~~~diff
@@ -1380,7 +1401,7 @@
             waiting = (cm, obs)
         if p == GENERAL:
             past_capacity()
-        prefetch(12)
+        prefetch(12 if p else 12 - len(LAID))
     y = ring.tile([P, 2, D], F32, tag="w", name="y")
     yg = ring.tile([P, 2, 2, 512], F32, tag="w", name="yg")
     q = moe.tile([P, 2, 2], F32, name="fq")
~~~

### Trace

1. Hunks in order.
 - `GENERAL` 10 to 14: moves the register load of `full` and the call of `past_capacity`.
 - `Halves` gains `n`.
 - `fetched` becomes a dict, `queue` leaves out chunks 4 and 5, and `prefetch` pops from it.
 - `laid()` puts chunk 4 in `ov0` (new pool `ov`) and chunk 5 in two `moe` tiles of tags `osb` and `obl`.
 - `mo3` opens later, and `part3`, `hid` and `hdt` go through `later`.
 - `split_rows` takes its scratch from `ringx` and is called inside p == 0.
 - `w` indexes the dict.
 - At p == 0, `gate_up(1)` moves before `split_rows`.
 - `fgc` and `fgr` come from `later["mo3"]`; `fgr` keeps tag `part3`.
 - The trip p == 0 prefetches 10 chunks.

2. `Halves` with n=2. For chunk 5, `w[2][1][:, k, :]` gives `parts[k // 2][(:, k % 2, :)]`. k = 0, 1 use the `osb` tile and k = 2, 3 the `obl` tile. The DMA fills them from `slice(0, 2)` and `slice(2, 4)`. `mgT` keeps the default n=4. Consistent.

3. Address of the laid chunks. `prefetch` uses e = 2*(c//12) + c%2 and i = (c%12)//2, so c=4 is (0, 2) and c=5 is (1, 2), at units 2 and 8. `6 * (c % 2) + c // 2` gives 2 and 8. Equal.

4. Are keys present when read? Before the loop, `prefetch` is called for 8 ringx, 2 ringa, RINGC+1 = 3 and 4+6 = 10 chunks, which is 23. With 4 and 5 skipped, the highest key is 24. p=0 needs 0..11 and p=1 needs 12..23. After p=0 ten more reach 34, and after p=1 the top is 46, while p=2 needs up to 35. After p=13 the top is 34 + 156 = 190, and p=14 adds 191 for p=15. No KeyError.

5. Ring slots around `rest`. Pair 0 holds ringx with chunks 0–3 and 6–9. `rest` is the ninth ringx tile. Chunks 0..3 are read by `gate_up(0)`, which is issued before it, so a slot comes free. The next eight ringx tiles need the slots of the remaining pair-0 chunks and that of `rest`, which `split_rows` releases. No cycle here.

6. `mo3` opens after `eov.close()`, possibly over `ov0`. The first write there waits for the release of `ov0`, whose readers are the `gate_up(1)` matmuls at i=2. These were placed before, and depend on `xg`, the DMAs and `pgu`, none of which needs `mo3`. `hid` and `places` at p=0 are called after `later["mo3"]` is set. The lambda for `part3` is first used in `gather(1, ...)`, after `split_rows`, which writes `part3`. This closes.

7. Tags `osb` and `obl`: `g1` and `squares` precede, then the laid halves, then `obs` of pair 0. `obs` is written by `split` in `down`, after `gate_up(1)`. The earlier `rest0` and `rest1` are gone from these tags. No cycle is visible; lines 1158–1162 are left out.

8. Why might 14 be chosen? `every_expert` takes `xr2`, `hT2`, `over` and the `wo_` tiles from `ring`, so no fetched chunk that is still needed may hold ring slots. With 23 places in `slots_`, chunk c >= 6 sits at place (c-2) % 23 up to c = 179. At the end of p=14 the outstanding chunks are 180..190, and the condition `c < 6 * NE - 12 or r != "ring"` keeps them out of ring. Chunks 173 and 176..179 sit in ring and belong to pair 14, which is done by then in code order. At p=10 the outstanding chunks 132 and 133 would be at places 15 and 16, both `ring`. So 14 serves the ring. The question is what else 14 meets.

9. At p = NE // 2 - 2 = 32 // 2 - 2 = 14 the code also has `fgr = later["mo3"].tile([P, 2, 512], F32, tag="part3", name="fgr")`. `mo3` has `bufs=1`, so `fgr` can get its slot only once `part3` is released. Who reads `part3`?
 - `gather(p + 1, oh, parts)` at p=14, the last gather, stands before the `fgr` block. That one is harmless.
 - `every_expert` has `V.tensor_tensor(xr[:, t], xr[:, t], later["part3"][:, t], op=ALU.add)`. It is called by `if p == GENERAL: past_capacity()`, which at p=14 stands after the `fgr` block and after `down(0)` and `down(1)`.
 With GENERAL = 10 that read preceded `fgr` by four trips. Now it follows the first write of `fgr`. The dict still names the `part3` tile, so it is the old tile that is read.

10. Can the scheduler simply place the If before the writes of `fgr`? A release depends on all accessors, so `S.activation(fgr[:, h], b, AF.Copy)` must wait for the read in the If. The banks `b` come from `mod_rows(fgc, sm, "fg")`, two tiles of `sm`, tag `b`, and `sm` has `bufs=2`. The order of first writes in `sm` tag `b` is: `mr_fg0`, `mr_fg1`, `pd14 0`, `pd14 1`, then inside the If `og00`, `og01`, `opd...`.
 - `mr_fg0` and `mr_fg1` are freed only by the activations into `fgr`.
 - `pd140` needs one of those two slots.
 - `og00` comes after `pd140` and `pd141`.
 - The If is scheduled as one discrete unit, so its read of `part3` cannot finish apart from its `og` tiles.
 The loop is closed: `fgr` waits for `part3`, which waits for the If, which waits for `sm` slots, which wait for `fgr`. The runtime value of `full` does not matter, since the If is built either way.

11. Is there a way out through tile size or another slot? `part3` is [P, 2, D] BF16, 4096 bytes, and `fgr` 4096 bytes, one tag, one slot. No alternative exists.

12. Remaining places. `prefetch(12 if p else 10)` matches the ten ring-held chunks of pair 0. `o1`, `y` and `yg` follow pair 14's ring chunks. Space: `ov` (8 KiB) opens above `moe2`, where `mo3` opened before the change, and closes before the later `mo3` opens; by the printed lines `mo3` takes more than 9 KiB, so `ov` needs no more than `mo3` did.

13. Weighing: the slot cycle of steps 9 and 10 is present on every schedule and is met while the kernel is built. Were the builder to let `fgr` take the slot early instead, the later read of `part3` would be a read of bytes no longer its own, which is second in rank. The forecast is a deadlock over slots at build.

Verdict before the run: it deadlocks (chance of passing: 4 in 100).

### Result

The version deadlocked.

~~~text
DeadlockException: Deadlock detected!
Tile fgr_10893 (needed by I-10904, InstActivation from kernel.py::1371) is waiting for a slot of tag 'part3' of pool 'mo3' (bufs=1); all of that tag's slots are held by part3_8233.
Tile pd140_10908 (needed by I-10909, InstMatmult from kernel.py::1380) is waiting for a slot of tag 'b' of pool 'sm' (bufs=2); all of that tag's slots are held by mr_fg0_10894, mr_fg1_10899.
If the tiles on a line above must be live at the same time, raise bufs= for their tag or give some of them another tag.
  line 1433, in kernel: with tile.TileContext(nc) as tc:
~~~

TASK PROMPT => Locate the word "another" in the records and collect each line it appears in.

ANSWER TO THE EXERCISE =>
11. Is there a way out through tile size or another slot? `part3` is [P, 2, D] BF16, 4096 bytes, and `fgr` 4096 bytes, one tag, one slot. No alternative exists.
If the tiles on a line above must be live at the same time, raise bufs= for their tag or give some of them another tag.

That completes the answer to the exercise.